▶ _Task to carry out_
Report every line of the data that includes "scalar".

▶ _Raw data_
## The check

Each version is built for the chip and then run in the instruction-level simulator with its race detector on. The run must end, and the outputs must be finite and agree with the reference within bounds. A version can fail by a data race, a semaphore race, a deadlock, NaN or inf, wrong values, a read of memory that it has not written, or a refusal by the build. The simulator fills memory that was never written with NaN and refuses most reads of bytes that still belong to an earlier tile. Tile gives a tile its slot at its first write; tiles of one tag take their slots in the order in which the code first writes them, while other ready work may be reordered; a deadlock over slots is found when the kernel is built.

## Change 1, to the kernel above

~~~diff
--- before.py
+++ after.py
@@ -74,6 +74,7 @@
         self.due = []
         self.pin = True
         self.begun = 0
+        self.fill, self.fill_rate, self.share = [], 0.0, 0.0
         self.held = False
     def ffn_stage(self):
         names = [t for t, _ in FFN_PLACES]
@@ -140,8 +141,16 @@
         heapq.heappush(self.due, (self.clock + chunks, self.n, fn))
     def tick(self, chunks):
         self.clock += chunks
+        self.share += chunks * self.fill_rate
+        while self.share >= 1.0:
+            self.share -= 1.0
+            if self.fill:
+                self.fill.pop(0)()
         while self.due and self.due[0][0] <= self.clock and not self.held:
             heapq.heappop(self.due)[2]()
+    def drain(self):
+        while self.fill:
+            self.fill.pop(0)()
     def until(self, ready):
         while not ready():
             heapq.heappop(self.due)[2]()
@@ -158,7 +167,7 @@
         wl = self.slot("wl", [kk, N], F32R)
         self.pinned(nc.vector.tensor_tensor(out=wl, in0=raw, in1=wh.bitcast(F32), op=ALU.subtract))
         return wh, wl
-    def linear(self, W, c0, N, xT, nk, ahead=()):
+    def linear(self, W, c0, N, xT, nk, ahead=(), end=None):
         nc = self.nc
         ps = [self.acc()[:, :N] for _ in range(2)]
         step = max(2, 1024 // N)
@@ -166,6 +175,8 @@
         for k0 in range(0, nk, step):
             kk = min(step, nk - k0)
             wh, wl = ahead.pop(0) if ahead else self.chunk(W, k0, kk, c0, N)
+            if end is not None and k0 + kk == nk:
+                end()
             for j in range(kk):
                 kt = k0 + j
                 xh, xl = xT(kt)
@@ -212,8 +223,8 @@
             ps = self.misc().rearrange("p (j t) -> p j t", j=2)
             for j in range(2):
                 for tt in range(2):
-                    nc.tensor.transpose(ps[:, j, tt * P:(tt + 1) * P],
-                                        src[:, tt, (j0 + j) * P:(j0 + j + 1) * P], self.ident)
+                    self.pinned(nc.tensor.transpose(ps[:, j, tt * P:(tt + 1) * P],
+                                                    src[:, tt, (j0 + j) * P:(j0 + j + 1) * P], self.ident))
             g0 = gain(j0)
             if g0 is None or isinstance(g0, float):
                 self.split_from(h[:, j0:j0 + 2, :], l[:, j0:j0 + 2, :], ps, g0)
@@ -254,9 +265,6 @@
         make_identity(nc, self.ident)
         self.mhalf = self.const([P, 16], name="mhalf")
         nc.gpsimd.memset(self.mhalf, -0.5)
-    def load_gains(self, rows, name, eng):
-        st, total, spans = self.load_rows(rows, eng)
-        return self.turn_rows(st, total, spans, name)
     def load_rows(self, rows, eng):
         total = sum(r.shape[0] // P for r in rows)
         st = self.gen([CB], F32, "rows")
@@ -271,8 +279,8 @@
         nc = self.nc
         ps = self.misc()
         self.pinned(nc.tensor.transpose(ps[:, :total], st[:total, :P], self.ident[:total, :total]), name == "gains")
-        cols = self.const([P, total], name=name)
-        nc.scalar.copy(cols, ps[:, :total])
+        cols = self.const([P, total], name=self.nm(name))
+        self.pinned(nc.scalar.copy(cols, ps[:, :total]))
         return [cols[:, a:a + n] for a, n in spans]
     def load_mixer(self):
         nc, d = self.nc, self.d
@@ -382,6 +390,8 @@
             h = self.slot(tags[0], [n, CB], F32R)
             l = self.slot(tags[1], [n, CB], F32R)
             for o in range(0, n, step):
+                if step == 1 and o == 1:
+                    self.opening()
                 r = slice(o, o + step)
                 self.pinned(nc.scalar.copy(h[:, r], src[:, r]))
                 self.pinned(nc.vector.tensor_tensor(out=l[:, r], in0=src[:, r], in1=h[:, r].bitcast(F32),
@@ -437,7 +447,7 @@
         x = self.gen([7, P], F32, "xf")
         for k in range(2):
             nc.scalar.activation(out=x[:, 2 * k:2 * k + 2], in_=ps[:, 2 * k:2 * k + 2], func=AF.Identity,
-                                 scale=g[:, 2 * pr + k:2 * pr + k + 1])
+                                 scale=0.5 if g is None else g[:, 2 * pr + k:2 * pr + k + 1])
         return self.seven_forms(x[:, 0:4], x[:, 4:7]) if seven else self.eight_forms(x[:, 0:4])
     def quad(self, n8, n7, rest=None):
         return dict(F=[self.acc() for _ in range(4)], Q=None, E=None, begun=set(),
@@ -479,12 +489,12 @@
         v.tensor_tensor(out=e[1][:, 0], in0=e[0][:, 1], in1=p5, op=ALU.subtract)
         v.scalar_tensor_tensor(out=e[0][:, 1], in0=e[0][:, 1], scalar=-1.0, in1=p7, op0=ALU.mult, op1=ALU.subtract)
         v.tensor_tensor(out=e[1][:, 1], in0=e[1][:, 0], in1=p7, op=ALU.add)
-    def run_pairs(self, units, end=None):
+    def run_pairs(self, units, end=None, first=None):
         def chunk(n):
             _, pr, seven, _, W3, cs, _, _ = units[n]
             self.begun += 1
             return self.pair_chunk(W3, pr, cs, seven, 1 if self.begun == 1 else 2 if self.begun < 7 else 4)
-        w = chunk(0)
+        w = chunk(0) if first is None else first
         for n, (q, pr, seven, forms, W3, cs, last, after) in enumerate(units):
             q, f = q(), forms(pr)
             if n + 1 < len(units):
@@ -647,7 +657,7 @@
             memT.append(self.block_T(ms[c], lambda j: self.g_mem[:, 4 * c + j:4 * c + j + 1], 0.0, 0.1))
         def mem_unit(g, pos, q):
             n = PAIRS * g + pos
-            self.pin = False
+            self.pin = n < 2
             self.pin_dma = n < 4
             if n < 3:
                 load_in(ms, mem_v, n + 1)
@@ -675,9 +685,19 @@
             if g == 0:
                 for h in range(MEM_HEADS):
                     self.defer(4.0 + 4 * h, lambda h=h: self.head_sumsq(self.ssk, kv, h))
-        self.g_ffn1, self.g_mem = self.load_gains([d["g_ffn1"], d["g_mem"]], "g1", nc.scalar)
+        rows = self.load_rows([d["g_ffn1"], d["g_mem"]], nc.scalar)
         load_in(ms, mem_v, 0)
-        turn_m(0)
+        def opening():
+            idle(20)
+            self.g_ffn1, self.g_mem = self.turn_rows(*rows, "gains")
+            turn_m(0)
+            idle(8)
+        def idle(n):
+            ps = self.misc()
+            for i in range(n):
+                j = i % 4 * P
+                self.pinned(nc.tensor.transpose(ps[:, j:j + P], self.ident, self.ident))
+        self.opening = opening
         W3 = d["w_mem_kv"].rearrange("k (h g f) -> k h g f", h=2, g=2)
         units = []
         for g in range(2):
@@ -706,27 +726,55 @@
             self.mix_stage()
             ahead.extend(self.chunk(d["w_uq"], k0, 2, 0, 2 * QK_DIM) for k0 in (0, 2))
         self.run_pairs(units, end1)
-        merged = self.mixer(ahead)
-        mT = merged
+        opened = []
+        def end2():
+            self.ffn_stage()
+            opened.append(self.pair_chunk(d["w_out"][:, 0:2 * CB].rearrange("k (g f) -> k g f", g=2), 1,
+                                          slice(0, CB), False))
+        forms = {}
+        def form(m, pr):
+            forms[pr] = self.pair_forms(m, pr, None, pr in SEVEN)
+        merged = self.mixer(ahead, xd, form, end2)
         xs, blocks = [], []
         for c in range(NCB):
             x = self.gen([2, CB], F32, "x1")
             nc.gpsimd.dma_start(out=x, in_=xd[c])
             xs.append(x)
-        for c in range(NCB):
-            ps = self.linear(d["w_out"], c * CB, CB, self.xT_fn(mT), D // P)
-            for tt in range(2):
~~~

▶ _Written answer_
-        nc.scalar.copy(cols, ps[:, :total])
+        self.pinned(nc.scalar.copy(cols, ps[:, :total]))
                 self.pinned(nc.scalar.copy(h[:, r], src[:, r]))
             nc.scalar.activation(out=x[:, 2 * k:2 * k + 2], in_=ps[:, 2 * k:2 * k + 2], func=AF.Identity,
         v.scalar_tensor_tensor(out=e[0][:, 1], in0=e[0][:, 1], scalar=-1.0, in1=p7, op0=ALU.mult, op1=ALU.subtract)
-        self.g_ffn1, self.g_mem = self.load_gains([d["g_ffn1"], d["g_mem"]], "g1", nc.scalar)
+        rows = self.load_rows([d["g_ffn1"], d["g_mem"]], nc.scalar)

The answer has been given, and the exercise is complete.